(Dataset entries)
==========
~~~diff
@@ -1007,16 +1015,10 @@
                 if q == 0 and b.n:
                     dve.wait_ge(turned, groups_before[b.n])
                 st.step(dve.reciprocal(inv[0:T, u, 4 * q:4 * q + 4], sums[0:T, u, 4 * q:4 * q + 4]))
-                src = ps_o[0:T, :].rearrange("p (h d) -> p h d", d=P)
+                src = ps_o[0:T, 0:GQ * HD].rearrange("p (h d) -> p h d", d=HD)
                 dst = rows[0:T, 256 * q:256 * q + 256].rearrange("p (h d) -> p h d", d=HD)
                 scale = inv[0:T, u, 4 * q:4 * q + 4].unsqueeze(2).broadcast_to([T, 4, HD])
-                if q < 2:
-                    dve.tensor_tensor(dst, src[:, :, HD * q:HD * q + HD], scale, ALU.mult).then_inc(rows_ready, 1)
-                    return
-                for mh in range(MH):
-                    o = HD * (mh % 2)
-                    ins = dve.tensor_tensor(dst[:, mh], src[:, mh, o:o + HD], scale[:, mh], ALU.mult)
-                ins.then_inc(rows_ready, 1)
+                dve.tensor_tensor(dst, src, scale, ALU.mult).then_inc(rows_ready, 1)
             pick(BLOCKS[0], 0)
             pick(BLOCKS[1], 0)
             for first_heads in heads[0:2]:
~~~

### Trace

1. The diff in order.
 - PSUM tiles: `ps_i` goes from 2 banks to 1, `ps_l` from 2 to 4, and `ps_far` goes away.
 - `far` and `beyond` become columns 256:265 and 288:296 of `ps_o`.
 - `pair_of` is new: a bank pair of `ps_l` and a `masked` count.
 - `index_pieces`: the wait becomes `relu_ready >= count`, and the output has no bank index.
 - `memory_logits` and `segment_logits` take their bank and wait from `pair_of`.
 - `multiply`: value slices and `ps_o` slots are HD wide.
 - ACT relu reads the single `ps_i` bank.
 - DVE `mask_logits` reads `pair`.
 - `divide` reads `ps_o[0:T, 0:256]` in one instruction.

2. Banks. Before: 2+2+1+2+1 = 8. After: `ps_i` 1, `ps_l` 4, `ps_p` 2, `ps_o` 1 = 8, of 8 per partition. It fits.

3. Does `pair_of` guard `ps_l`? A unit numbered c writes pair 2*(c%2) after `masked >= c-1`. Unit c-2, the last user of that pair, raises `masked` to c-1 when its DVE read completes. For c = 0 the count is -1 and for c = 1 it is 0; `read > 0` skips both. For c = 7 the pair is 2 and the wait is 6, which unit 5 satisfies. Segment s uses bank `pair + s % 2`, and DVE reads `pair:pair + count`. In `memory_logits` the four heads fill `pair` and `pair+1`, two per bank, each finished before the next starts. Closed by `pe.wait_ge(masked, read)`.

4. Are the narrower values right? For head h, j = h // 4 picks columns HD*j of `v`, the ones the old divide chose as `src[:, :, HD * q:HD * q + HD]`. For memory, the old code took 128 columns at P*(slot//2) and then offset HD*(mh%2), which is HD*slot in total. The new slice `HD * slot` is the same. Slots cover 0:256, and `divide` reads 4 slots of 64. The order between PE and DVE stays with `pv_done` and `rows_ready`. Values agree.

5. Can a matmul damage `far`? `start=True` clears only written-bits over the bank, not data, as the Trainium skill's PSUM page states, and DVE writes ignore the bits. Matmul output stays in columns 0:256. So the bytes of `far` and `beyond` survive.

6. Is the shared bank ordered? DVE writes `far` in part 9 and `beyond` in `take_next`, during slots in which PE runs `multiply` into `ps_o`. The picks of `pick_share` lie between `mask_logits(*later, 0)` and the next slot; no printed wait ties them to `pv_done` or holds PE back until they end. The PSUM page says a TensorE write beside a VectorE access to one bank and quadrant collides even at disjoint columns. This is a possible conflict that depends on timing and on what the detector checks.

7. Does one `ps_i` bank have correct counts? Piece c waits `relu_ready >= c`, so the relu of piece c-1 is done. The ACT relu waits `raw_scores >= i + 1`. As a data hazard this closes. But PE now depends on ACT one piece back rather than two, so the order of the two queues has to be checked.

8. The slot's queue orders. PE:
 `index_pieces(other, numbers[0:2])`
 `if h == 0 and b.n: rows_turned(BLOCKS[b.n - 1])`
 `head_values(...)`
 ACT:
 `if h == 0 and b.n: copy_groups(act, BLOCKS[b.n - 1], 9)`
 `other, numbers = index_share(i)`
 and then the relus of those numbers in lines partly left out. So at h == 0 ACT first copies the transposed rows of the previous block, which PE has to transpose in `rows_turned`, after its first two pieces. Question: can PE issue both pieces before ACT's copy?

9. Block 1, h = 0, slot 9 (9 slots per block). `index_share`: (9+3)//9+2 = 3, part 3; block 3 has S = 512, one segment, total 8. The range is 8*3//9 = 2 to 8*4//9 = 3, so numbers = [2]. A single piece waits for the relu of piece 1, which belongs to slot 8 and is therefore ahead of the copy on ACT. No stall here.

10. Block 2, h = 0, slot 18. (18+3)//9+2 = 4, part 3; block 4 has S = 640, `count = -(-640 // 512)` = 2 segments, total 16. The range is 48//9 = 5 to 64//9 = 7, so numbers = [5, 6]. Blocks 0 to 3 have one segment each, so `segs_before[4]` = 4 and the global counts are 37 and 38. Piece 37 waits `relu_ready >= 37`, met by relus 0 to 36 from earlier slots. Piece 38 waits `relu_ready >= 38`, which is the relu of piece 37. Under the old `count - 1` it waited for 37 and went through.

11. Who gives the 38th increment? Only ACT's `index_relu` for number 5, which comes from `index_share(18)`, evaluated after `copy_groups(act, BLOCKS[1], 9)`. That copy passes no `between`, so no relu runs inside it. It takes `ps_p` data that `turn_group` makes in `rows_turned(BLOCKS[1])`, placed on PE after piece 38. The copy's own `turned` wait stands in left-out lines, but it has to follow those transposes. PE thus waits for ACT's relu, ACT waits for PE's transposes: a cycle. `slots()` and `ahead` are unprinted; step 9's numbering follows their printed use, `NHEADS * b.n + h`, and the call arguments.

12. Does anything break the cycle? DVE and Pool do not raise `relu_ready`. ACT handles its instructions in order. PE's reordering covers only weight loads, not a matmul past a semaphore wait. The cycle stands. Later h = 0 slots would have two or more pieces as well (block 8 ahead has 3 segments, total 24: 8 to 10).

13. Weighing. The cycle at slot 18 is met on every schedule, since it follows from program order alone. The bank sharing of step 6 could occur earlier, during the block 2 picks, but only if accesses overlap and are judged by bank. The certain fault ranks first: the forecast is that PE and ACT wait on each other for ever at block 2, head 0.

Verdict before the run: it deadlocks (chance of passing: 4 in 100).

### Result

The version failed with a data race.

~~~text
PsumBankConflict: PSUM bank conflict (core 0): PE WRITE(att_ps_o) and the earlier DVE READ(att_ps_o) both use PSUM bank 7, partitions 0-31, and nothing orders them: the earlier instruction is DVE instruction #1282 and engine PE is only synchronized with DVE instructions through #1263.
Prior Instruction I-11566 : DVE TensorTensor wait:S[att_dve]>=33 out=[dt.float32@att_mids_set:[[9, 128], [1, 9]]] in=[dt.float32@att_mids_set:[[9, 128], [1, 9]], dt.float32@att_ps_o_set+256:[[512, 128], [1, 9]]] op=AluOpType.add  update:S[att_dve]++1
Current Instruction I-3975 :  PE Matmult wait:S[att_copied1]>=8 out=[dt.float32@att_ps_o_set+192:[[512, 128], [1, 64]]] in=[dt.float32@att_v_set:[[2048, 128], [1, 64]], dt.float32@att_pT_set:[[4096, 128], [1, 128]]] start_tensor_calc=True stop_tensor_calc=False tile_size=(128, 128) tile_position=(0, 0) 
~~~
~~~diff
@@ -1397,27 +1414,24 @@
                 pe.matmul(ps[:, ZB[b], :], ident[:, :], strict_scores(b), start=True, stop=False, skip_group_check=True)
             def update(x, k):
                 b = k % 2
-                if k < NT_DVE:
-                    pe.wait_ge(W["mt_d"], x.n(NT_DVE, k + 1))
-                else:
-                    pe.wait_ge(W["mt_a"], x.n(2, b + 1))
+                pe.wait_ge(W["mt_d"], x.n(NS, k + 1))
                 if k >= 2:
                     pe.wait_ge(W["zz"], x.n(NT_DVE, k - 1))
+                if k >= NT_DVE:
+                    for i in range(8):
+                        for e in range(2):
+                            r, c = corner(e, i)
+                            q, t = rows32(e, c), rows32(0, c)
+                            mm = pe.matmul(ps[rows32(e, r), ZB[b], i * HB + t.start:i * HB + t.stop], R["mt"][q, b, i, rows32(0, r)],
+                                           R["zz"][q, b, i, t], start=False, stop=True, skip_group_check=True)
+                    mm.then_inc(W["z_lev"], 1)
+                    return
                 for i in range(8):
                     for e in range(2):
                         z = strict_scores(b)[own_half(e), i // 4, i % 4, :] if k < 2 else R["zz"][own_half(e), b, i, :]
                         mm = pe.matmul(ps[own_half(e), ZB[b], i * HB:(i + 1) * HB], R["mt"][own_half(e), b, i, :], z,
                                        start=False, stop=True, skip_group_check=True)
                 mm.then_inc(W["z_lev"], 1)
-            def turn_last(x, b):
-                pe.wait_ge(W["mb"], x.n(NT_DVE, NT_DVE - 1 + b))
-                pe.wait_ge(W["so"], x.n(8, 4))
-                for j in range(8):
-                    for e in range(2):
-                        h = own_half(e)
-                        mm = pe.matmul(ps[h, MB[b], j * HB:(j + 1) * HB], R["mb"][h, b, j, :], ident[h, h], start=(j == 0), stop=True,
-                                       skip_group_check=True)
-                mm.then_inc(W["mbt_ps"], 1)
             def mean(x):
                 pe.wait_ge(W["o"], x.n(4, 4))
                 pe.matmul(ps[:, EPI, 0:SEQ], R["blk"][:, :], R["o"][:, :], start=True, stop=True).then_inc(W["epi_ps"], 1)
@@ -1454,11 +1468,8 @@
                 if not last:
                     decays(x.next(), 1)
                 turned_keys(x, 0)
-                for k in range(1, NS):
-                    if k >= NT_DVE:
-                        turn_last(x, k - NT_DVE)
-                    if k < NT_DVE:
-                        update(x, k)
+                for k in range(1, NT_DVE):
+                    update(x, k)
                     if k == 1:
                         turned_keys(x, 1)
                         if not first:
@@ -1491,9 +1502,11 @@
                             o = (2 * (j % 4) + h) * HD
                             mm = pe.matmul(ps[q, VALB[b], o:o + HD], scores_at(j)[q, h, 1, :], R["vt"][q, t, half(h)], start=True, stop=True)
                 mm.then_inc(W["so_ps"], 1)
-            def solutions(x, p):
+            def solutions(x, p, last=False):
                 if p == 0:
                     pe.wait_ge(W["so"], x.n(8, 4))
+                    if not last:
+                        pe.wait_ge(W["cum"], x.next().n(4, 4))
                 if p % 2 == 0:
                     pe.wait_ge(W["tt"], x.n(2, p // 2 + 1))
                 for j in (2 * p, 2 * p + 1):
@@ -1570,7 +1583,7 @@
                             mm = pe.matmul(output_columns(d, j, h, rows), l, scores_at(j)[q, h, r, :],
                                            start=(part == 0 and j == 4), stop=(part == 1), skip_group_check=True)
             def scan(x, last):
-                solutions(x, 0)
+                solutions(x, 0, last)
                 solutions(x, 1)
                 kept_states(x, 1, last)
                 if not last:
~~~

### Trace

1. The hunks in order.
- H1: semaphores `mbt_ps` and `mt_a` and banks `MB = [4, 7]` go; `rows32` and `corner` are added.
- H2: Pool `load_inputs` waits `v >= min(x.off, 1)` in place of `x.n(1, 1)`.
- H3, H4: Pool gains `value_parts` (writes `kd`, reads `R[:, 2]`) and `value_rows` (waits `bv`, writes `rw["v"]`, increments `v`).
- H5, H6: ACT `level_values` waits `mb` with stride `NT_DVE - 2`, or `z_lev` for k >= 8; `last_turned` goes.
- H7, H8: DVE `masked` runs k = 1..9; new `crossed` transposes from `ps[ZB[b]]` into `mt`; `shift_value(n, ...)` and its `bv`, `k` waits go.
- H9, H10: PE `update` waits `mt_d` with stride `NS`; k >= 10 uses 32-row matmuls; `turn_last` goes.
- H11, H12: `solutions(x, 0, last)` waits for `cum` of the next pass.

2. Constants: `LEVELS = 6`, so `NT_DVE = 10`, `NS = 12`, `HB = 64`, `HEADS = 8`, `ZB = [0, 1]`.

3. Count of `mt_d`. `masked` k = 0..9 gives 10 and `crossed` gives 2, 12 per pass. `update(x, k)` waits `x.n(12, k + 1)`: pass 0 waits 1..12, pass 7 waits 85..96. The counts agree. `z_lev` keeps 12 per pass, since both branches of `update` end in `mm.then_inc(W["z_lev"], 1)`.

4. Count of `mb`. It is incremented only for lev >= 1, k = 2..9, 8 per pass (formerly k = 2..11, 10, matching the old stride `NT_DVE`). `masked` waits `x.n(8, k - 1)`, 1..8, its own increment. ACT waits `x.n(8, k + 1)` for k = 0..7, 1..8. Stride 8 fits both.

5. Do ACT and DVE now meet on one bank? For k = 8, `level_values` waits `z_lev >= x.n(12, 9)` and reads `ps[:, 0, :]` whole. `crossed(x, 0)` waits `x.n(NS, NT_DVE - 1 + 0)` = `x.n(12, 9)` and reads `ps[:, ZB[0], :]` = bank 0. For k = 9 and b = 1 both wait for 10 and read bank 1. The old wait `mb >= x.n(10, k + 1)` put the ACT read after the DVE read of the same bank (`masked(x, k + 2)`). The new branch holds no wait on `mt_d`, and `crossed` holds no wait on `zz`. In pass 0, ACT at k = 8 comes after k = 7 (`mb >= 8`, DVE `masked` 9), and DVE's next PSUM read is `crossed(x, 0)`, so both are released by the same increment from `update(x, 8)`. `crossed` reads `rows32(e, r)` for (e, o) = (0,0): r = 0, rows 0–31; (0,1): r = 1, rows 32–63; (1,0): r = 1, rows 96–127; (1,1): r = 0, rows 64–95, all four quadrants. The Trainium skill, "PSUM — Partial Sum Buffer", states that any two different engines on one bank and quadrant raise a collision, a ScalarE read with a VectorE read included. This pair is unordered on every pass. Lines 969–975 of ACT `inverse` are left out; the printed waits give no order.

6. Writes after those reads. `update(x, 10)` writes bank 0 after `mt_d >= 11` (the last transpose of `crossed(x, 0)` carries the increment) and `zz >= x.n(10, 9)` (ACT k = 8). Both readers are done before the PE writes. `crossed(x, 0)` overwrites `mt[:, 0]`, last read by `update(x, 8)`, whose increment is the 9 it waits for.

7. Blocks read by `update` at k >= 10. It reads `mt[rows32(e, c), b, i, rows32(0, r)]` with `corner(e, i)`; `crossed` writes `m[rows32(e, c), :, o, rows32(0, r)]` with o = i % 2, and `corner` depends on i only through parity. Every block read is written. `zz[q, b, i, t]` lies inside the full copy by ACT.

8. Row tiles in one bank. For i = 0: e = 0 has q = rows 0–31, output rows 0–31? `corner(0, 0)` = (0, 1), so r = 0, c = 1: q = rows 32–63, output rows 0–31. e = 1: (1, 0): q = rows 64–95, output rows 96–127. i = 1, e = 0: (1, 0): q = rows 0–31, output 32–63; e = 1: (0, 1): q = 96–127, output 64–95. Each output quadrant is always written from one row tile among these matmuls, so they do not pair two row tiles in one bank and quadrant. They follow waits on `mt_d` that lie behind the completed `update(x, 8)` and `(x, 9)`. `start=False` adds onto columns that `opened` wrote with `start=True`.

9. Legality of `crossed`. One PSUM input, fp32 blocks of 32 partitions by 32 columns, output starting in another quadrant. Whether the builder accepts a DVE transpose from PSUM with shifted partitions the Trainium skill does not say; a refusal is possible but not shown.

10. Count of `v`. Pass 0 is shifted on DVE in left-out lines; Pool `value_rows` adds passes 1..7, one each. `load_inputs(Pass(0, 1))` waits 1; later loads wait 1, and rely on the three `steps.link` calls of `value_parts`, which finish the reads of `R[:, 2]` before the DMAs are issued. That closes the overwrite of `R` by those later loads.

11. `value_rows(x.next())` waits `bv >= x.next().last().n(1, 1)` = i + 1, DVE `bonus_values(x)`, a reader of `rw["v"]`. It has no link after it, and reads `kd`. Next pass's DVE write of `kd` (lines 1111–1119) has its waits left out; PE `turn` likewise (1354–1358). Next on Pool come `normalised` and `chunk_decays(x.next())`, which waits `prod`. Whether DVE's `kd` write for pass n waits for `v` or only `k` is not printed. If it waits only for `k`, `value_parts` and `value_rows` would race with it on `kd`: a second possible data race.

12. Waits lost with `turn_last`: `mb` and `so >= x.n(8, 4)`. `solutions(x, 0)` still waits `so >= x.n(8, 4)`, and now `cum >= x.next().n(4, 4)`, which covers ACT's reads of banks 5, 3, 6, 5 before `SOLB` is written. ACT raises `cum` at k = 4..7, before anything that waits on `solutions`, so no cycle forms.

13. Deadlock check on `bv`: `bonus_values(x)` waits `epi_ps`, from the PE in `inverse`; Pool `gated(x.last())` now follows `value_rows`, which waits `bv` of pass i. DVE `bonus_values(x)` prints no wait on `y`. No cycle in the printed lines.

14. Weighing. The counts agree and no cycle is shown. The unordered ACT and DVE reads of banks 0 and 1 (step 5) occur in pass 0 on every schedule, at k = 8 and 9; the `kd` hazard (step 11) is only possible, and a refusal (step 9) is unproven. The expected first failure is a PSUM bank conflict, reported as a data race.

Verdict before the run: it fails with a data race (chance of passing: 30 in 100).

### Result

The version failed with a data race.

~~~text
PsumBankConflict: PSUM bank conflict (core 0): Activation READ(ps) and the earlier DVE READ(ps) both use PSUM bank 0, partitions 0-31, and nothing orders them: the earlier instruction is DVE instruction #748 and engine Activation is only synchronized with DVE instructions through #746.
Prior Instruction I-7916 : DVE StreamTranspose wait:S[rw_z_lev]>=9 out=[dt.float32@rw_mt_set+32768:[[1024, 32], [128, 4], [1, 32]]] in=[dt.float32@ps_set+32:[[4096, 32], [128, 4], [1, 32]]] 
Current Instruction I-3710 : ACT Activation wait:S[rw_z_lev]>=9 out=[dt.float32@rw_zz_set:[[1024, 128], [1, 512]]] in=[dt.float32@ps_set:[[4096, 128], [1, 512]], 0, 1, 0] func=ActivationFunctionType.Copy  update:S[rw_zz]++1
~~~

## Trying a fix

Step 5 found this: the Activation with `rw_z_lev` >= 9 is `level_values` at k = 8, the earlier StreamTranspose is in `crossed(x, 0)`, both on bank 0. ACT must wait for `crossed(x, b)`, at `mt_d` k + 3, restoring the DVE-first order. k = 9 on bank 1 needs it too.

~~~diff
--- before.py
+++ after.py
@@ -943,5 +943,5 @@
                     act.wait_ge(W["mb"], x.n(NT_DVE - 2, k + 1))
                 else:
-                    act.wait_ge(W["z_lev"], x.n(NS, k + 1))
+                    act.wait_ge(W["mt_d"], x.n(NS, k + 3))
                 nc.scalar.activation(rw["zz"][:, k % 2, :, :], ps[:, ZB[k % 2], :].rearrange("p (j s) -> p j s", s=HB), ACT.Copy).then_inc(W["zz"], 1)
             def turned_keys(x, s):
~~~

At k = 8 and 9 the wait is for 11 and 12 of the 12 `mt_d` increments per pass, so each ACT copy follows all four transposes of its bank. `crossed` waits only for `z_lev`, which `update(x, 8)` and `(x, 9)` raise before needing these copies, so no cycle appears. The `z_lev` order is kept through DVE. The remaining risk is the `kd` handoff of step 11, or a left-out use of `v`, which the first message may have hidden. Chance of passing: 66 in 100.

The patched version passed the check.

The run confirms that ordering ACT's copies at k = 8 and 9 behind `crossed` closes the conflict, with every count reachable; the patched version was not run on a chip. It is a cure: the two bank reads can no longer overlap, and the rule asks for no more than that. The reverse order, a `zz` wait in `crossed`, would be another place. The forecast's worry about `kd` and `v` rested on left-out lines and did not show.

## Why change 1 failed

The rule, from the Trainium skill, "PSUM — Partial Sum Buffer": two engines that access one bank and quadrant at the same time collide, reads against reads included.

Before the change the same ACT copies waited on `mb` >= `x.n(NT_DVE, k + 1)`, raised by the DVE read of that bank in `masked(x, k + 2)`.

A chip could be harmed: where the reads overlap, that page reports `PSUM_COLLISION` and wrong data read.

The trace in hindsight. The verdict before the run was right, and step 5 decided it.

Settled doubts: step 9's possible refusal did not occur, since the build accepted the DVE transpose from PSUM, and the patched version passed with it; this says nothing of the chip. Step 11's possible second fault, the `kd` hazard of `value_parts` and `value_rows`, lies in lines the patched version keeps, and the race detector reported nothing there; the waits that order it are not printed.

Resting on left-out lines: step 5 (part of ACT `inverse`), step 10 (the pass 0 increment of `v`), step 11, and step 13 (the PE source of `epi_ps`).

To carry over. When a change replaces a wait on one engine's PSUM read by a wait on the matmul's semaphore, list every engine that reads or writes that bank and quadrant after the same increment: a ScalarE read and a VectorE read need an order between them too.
==========
What the task asks
Starting at the line that has "- ACT relu reads" and ending at the line that has "2. Banks. Before: 2+2+1+2+1", please write out the lines above exactly, leaving out all others.

Reply to the exercise
 - ACT relu reads the single `ps_i` bank.
 - DVE `mask_logits` reads `pair`.
 - `divide` reads `ps_o[0:T, 0:256]` in one instruction.

2. Banks. Before: 2+2+1+2+1 = 8. After: `ps_i` 1, `ps_l` 4, `ps_p` 2, `ps_o` 1 = 8, of 8 per partition. It fits.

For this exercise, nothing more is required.